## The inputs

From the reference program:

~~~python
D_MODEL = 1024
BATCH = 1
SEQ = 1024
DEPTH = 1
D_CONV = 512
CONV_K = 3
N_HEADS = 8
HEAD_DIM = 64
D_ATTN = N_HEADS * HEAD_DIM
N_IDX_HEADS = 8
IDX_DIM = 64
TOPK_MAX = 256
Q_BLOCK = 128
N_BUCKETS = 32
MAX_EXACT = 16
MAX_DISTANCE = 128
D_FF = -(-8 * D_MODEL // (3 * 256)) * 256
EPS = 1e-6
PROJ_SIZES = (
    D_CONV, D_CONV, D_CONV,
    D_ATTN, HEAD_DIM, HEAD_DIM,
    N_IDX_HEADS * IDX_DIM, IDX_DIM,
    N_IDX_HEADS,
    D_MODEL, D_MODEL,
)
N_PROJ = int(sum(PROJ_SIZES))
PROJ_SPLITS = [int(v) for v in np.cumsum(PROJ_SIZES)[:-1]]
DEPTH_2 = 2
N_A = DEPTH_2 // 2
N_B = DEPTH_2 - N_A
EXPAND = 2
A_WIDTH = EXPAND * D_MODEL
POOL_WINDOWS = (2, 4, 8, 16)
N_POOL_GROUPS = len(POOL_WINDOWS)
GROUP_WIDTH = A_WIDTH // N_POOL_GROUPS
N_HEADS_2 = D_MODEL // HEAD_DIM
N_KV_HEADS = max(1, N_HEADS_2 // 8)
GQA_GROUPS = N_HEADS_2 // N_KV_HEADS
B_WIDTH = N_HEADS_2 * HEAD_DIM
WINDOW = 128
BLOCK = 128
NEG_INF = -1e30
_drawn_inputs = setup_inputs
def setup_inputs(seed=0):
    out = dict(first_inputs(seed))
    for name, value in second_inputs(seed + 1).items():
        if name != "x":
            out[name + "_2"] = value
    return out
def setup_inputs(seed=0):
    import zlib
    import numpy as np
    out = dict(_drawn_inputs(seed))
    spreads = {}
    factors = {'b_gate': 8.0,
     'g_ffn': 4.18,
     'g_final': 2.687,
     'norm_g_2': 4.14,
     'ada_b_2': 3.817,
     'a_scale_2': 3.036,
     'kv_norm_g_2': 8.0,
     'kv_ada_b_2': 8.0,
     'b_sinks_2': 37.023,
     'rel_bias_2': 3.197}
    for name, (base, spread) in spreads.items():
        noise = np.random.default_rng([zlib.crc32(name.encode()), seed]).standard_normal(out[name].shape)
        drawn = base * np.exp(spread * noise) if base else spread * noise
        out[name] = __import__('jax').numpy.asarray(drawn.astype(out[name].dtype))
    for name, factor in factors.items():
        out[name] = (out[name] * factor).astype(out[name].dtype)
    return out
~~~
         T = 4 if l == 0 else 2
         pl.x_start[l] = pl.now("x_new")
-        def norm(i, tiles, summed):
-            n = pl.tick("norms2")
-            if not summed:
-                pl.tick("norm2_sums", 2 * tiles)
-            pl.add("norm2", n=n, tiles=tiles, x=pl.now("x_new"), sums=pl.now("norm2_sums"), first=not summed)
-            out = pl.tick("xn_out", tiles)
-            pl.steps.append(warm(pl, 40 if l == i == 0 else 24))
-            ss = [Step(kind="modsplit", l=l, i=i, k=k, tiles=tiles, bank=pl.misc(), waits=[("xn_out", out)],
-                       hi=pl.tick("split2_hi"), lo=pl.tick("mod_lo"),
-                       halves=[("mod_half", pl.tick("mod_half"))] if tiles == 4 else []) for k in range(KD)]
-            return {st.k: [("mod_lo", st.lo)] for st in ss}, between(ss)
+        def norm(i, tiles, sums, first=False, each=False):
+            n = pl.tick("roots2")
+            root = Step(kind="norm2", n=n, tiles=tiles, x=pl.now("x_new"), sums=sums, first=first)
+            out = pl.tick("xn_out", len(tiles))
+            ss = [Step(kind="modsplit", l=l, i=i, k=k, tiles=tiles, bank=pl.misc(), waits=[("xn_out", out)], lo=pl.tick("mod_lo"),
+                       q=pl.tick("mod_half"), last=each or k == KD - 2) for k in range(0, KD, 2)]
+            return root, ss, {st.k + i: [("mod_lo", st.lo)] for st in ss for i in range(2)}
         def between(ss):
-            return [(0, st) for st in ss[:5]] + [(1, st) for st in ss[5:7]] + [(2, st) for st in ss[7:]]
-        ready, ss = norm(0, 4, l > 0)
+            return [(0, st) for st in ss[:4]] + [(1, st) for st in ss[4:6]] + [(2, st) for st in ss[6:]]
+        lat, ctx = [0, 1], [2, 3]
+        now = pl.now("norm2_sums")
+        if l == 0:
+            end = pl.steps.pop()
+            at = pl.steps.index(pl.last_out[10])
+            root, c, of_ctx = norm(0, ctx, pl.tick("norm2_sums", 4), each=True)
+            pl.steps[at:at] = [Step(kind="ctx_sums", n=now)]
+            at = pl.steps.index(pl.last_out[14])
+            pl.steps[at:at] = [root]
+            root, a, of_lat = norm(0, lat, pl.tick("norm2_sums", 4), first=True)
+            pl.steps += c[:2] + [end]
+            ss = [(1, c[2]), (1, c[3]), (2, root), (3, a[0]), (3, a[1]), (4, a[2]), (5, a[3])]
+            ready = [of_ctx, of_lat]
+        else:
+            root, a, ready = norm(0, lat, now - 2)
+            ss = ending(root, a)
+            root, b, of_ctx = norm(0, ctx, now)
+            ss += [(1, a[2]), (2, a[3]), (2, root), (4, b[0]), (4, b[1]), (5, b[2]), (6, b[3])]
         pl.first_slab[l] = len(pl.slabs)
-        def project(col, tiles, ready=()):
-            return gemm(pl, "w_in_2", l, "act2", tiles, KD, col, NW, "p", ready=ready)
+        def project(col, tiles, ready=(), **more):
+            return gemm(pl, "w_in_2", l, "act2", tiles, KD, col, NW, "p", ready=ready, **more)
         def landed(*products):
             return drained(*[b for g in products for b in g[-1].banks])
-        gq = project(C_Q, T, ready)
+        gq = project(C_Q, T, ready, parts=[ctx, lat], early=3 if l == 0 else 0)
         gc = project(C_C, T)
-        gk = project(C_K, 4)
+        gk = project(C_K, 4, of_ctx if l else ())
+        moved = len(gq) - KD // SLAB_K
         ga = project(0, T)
◆ ◆ ◆ ◆
» **EXERCISE PROMPT**:
The whole of the data must be given back word for word.

» **RESPONSE**:
## The inputs

From the reference program:

~~~python
D_MODEL = 1024
BATCH = 1
SEQ = 1024
DEPTH = 1
D_CONV = 512
CONV_K = 3
N_HEADS = 8
HEAD_DIM = 64
D_ATTN = N_HEADS * HEAD_DIM
N_IDX_HEADS = 8
IDX_DIM = 64
TOPK_MAX = 256
Q_BLOCK = 128
N_BUCKETS = 32
MAX_EXACT = 16
MAX_DISTANCE = 128
D_FF = -(-8 * D_MODEL // (3 * 256)) * 256
EPS = 1e-6
PROJ_SIZES = (
    D_CONV, D_CONV, D_CONV,
    D_ATTN, HEAD_DIM, HEAD_DIM,
    N_IDX_HEADS * IDX_DIM, IDX_DIM,
    N_IDX_HEADS,
    D_MODEL, D_MODEL,
)
N_PROJ = int(sum(PROJ_SIZES))
PROJ_SPLITS = [int(v) for v in np.cumsum(PROJ_SIZES)[:-1]]
DEPTH_2 = 2
N_A = DEPTH_2 // 2
N_B = DEPTH_2 - N_A
EXPAND = 2
A_WIDTH = EXPAND * D_MODEL
POOL_WINDOWS = (2, 4, 8, 16)
N_POOL_GROUPS = len(POOL_WINDOWS)
GROUP_WIDTH = A_WIDTH // N_POOL_GROUPS
N_HEADS_2 = D_MODEL // HEAD_DIM
N_KV_HEADS = max(1, N_HEADS_2 // 8)
GQA_GROUPS = N_HEADS_2 // N_KV_HEADS
B_WIDTH = N_HEADS_2 * HEAD_DIM
WINDOW = 128
BLOCK = 128
NEG_INF = -1e30
_drawn_inputs = setup_inputs
def setup_inputs(seed=0):
    out = dict(first_inputs(seed))
    for name, value in second_inputs(seed + 1).items():
        if name != "x":
            out[name + "_2"] = value
    return out
def setup_inputs(seed=0):
    import zlib
    import numpy as np
    out = dict(_drawn_inputs(seed))
    spreads = {}
    factors = {'b_gate': 8.0,
     'g_ffn': 4.18,
     'g_final': 2.687,
     'norm_g_2': 4.14,
     'ada_b_2': 3.817,
     'a_scale_2': 3.036,
     'kv_norm_g_2': 8.0,
     'kv_ada_b_2': 8.0,
     'b_sinks_2': 37.023,
     'rel_bias_2': 3.197}
    for name, (base, spread) in spreads.items():
        noise = np.random.default_rng([zlib.crc32(name.encode()), seed]).standard_normal(out[name].shape)
        drawn = base * np.exp(spread * noise) if base else spread * noise
        out[name] = __import__('jax').numpy.asarray(drawn.astype(out[name].dtype))
    for name, factor in factors.items():
        out[name] = (out[name] * factor).astype(out[name].dtype)
    return out
~~~
         T = 4 if l == 0 else 2
         pl.x_start[l] = pl.now("x_new")
-        def norm(i, tiles, summed):
-            n = pl.tick("norms2")
-            if not summed:
-                pl.tick("norm2_sums", 2 * tiles)
-            pl.add("norm2", n=n, tiles=tiles, x=pl.now("x_new"), sums=pl.now("norm2_sums"), first=not summed)
-            out = pl.tick("xn_out", tiles)
-            pl.steps.append(warm(pl, 40 if l == i == 0 else 24))
-            ss = [Step(kind="modsplit", l=l, i=i, k=k, tiles=tiles, bank=pl.misc(), waits=[("xn_out", out)],
-                       hi=pl.tick("split2_hi"), lo=pl.tick("mod_lo"),
-                       halves=[("mod_half", pl.tick("mod_half"))] if tiles == 4 else []) for k in range(KD)]
-            return {st.k: [("mod_lo", st.lo)] for st in ss}, between(ss)
+        def norm(i, tiles, sums, first=False, each=False):
+            n = pl.tick("roots2")
+            root = Step(kind="norm2", n=n, tiles=tiles, x=pl.now("x_new"), sums=sums, first=first)
+            out = pl.tick("xn_out", len(tiles))
+            ss = [Step(kind="modsplit", l=l, i=i, k=k, tiles=tiles, bank=pl.misc(), waits=[("xn_out", out)], lo=pl.tick("mod_lo"),
+                       q=pl.tick("mod_half"), last=each or k == KD - 2) for k in range(0, KD, 2)]
+            return root, ss, {st.k + i: [("mod_lo", st.lo)] for st in ss for i in range(2)}
         def between(ss):
-            return [(0, st) for st in ss[:5]] + [(1, st) for st in ss[5:7]] + [(2, st) for st in ss[7:]]
-        ready, ss = norm(0, 4, l > 0)
+            return [(0, st) for st in ss[:4]] + [(1, st) for st in ss[4:6]] + [(2, st) for st in ss[6:]]
+        lat, ctx = [0, 1], [2, 3]
+        now = pl.now("norm2_sums")
+        if l == 0:
+            end = pl.steps.pop()
+            at = pl.steps.index(pl.last_out[10])
+            root, c, of_ctx = norm(0, ctx, pl.tick("norm2_sums", 4), each=True)
+            pl.steps[at:at] = [Step(kind="ctx_sums", n=now)]
+            at = pl.steps.index(pl.last_out[14])
+            pl.steps[at:at] = [root]
+            root, a, of_lat = norm(0, lat, pl.tick("norm2_sums", 4), first=True)
+            pl.steps += c[:2] + [end]
+            ss = [(1, c[2]), (1, c[3]), (2, root), (3, a[0]), (3, a[1]), (4, a[2]), (5, a[3])]
+            ready = [of_ctx, of_lat]
+        else:
+            root, a, ready = norm(0, lat, now - 2)
+            ss = ending(root, a)
+            root, b, of_ctx = norm(0, ctx, now)
+            ss += [(1, a[2]), (2, a[3]), (2, root), (4, b[0]), (4, b[1]), (5, b[2]), (6, b[3])]
         pl.first_slab[l] = len(pl.slabs)
-        def project(col, tiles, ready=()):
-            return gemm(pl, "w_in_2", l, "act2", tiles, KD, col, NW, "p", ready=ready)
+        def project(col, tiles, ready=(), **more):
+            return gemm(pl, "w_in_2", l, "act2", tiles, KD, col, NW, "p", ready=ready, **more)
         def landed(*products):
             return drained(*[b for g in products for b in g[-1].banks])
-        gq = project(C_Q, T, ready)
+        gq = project(C_Q, T, ready, parts=[ctx, lat], early=3 if l == 0 else 0)
         gc = project(C_C, T)
-        gk = project(C_K, 4)
+        gk = project(C_K, 4, of_ctx if l else ())
+        moved = len(gq) - KD // SLAB_K
         ga = project(0, T)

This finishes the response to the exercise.